Problem to work on:
Line tally for the word "hgrn": count the lines below that contain it and reply with the number alone.

Stored data:
----
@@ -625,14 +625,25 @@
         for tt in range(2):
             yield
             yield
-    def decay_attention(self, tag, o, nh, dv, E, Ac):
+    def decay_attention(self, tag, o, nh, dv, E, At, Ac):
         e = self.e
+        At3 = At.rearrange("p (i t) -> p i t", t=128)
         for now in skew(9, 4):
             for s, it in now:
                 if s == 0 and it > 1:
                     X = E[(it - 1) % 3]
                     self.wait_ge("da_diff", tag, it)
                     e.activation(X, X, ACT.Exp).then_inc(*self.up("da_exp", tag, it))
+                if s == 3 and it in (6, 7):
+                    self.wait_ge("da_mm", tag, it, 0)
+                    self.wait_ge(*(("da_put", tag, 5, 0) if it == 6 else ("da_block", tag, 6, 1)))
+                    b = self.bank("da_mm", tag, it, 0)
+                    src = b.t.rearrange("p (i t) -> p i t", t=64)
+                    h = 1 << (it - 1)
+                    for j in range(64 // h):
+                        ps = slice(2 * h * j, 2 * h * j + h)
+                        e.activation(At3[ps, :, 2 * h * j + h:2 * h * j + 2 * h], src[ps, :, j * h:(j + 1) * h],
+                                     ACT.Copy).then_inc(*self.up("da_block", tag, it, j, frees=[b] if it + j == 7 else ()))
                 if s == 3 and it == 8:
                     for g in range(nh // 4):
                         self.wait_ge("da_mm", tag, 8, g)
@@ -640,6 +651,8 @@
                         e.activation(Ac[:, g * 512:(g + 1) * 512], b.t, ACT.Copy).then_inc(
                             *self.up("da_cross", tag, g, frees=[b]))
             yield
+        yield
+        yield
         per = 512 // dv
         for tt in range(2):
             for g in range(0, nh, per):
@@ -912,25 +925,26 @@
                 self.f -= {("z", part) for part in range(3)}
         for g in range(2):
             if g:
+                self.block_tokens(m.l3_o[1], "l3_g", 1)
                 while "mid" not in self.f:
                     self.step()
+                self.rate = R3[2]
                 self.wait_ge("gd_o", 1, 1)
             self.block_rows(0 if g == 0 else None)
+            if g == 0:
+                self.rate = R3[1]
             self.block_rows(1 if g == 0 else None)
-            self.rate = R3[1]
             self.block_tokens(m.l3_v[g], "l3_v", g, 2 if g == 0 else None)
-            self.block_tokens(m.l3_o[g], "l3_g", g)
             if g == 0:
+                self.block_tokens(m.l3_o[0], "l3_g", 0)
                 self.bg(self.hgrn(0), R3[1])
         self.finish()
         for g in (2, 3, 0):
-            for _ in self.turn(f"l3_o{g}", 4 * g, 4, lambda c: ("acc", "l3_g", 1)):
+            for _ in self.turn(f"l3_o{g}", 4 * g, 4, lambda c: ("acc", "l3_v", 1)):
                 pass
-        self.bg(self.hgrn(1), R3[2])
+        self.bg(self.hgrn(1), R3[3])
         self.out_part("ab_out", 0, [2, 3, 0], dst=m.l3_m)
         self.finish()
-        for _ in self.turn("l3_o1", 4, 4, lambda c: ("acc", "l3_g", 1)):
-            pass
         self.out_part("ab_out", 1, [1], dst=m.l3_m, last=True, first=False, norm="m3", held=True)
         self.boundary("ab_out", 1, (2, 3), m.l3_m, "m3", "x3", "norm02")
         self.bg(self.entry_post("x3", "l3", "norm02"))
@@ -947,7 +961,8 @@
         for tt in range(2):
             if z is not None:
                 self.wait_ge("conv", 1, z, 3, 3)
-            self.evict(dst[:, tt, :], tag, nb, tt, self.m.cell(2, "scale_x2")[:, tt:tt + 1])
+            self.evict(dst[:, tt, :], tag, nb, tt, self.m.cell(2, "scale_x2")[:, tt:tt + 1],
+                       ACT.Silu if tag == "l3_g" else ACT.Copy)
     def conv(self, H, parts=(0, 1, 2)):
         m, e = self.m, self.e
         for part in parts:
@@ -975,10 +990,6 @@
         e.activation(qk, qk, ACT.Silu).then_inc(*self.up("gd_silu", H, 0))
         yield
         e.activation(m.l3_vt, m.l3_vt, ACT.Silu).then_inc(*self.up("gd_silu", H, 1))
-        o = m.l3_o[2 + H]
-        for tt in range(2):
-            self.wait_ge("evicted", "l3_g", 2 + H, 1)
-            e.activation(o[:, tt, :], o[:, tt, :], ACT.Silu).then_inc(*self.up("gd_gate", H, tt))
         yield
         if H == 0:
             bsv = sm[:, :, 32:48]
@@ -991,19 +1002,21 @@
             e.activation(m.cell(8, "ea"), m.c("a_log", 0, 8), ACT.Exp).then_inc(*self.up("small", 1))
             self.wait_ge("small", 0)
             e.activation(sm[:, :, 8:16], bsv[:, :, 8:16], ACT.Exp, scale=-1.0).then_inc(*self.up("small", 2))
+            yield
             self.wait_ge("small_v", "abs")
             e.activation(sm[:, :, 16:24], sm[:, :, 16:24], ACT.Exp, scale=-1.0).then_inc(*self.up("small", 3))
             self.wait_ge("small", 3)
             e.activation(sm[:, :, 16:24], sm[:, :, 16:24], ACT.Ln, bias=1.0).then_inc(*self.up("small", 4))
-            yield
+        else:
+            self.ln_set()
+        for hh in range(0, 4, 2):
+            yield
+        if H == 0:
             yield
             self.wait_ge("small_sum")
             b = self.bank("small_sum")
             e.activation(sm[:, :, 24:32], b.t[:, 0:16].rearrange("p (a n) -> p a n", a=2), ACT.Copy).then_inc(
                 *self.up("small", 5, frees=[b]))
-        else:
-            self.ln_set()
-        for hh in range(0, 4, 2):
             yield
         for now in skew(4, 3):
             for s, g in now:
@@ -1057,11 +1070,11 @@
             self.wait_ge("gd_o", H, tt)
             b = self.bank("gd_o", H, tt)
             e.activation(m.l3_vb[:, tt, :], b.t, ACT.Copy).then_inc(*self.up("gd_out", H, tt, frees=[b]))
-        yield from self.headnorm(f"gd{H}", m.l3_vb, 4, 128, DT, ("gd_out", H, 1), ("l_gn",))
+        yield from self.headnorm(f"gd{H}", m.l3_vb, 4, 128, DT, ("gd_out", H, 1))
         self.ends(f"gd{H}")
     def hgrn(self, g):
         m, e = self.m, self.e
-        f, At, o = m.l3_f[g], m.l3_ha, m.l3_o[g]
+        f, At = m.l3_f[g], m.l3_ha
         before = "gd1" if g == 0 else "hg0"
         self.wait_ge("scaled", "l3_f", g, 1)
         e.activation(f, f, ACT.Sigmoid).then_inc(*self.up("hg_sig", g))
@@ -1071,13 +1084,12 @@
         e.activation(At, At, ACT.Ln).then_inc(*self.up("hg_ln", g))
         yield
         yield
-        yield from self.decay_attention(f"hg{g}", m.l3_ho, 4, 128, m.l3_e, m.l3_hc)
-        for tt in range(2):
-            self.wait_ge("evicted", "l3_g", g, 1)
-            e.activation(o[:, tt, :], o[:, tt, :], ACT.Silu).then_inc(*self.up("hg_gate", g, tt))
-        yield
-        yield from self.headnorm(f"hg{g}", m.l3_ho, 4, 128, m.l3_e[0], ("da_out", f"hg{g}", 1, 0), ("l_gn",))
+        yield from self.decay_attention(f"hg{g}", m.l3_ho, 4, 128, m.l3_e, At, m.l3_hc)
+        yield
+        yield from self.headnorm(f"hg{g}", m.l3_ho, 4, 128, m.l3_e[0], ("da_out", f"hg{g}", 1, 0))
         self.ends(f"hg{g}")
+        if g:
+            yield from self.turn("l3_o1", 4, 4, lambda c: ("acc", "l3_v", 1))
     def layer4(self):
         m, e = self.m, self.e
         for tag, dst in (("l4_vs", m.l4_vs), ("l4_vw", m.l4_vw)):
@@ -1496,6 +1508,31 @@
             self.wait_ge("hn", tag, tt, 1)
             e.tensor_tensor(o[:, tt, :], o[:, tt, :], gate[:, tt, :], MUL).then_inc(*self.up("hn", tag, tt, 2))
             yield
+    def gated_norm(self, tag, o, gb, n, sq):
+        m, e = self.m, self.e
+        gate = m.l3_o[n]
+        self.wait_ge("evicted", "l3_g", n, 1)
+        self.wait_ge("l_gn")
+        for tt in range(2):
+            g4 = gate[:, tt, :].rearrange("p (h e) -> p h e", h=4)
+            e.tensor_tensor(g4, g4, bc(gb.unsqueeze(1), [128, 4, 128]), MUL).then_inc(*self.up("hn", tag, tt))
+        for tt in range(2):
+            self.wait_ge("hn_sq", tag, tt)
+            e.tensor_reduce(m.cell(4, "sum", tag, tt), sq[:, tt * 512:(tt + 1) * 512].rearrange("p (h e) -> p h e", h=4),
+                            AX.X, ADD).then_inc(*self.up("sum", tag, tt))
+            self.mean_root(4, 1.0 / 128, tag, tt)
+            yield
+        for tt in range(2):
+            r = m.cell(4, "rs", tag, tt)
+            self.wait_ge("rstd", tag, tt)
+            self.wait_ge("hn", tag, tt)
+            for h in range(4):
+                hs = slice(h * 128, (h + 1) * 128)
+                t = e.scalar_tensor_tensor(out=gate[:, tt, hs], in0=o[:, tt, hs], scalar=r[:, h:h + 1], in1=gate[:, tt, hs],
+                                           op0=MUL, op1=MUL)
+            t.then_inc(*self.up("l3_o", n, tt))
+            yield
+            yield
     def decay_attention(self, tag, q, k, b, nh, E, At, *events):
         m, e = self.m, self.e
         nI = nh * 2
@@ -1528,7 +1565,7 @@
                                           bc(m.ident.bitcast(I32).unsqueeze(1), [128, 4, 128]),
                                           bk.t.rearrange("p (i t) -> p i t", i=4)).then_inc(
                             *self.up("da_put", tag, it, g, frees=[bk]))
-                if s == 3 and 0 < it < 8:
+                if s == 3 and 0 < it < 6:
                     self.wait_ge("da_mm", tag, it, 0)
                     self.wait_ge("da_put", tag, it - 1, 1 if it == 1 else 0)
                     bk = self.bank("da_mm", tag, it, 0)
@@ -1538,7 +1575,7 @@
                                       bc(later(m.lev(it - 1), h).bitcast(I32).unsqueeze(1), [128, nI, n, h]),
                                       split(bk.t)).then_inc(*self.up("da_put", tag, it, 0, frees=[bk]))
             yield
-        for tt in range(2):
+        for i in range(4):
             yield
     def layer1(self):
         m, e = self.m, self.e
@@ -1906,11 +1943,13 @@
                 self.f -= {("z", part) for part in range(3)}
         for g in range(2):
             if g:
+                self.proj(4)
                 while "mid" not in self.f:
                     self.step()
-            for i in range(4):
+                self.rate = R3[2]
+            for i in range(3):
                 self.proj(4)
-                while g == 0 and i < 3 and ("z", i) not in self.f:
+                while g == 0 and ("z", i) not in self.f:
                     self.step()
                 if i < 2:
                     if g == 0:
----
Result of the task:
4